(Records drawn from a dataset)
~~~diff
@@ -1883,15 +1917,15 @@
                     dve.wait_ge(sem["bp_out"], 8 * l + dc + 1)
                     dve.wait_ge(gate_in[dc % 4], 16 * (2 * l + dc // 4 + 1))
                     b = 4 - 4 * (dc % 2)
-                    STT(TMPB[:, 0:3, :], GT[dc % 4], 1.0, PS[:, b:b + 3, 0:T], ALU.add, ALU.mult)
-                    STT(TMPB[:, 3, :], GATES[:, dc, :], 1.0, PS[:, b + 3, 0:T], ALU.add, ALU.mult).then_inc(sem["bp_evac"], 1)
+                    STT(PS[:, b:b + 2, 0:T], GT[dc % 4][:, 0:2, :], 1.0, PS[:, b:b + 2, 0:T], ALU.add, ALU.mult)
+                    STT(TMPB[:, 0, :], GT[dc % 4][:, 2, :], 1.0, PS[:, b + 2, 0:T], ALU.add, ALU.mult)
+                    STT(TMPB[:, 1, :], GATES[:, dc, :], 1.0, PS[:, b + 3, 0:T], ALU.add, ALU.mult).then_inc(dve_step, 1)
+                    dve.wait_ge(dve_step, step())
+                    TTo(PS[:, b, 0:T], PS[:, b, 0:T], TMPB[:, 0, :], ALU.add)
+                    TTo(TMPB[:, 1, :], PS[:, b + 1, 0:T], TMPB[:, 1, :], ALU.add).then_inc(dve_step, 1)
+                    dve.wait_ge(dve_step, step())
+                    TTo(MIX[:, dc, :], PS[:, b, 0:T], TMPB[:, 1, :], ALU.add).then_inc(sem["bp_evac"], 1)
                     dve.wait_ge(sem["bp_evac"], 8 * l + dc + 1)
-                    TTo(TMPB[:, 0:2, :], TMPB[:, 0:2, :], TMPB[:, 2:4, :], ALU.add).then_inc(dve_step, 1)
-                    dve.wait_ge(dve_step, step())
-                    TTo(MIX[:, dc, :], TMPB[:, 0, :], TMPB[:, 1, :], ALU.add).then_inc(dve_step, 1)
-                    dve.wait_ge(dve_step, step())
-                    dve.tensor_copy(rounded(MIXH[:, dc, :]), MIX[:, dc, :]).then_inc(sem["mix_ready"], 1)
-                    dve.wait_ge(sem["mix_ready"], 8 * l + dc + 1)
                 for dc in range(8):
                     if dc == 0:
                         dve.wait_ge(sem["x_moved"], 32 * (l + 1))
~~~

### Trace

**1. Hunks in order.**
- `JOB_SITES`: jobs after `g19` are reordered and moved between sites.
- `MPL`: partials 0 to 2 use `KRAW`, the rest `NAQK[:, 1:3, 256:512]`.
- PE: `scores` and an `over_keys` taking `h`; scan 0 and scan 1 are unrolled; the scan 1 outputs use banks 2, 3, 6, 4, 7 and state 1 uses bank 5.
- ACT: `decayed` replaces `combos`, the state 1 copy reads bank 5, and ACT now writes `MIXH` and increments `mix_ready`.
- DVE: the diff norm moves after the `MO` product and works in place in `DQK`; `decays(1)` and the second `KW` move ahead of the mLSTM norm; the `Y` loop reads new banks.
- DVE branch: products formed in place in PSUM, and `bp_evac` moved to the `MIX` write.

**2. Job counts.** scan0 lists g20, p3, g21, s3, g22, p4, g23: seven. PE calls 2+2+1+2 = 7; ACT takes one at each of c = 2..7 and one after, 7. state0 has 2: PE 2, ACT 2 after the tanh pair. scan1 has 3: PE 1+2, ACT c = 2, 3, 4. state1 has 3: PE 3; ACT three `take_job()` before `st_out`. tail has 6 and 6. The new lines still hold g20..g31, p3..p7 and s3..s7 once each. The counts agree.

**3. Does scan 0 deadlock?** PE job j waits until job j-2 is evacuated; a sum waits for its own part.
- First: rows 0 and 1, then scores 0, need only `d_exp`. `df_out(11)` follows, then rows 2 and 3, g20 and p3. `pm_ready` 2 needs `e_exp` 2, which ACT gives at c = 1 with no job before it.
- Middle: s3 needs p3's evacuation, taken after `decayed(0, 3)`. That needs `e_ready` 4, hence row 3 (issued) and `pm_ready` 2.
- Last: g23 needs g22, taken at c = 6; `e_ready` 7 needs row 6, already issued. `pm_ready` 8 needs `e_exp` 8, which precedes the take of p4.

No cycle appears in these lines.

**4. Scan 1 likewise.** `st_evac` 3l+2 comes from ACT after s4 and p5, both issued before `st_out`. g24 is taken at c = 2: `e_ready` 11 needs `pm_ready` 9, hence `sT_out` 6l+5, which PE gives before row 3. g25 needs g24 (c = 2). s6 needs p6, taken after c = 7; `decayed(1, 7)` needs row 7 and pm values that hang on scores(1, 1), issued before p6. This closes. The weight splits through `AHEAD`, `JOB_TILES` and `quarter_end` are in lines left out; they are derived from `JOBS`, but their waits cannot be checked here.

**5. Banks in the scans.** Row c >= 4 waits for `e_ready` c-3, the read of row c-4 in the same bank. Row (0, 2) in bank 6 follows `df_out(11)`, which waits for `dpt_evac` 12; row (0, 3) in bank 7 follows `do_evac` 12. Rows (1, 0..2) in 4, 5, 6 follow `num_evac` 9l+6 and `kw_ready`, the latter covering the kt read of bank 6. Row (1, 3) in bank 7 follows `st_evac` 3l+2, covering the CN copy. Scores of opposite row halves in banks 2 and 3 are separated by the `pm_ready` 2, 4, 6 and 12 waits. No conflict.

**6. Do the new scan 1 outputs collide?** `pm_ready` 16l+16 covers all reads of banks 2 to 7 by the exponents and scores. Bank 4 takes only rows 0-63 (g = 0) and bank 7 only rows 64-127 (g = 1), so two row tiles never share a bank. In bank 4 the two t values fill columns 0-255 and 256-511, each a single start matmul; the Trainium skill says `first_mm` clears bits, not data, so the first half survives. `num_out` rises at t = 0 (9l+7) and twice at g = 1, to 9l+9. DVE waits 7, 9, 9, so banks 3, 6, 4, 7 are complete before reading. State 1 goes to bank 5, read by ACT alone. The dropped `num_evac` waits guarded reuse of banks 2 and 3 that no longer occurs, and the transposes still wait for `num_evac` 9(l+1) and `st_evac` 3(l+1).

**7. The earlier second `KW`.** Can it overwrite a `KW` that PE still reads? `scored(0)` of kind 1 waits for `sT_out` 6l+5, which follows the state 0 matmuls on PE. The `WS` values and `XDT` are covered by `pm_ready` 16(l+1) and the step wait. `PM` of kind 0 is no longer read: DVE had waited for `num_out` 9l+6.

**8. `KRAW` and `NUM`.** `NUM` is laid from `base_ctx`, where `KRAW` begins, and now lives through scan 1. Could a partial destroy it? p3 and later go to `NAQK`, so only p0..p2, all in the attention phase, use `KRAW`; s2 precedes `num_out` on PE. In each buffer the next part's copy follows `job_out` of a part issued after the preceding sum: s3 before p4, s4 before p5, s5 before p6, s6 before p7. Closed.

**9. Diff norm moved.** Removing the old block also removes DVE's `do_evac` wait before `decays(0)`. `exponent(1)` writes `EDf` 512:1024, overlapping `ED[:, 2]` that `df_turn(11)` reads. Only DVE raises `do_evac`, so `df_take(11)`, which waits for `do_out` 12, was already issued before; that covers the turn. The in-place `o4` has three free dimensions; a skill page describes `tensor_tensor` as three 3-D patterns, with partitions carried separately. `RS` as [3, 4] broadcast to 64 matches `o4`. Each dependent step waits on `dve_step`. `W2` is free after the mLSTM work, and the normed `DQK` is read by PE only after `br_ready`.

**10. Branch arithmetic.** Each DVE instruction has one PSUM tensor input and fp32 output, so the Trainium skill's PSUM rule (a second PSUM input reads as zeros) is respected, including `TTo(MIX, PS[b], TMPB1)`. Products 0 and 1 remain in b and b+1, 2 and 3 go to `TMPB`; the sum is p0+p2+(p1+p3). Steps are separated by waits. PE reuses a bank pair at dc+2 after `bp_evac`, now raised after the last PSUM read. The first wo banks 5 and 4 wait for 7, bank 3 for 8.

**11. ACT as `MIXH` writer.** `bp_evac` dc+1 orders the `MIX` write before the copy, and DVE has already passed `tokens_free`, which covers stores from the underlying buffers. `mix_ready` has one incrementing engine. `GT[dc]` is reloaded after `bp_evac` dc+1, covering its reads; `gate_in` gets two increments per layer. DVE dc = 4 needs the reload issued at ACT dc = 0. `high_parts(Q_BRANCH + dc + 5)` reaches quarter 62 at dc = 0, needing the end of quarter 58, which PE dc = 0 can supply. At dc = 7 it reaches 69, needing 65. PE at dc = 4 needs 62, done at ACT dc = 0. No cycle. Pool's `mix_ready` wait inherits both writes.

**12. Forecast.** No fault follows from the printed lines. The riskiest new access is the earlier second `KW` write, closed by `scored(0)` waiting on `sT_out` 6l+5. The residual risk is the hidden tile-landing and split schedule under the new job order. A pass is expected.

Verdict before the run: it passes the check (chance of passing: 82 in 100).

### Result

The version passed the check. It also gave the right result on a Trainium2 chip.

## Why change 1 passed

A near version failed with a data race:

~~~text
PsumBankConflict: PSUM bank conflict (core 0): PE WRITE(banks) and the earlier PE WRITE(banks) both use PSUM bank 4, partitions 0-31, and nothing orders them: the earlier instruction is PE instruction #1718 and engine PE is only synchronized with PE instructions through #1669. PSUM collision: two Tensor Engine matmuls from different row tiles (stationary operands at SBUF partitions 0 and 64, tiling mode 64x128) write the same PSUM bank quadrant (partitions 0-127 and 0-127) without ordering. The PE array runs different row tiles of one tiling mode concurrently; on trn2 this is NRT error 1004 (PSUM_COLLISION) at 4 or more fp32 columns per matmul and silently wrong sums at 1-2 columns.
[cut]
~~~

--- WHAT YOU SHOULD DO ---
Your task for the entries above: copy exactly the span starting with the line with "Diff norm moved.**" and going on through the line with "bank 3 for 8.", both lines included, and nothing else.

--- ANSWER ---
**9. Diff norm moved.** Removing the old block also removes DVE's `do_evac` wait before `decays(0)`. `exponent(1)` writes `EDf` 512:1024, overlapping `ED[:, 2]` that `df_turn(11)` reads. Only DVE raises `do_evac`, so `df_take(11)`, which waits for `do_out` 12, was already issued before; that covers the turn. The in-place `o4` has three free dimensions; a skill page describes `tensor_tensor` as three 3-D patterns, with partitions carried separately. `RS` as [3, 4] broadcast to 64 matches `o4`. Each dependent step waits on `dve_step`. `W2` is free after the mLSTM work, and the normed `DQK` is read by PE only after `br_ready`.

**10. Branch arithmetic.** Each DVE instruction has one PSUM tensor input and fp32 output, so the Trainium skill's PSUM rule (a second PSUM input reads as zeros) is respected, including `TTo(MIX, PS[b], TMPB1)`. Products 0 and 1 remain in b and b+1, 2 and 3 go to `TMPB`; the sum is p0+p2+(p1+p3). Steps are separated by waits. PE reuses a bank pair at dc+2 after `bp_evac`, now raised after the last PSUM read. The first wo banks 5 and 4 wait for 7, bank 3 for 8.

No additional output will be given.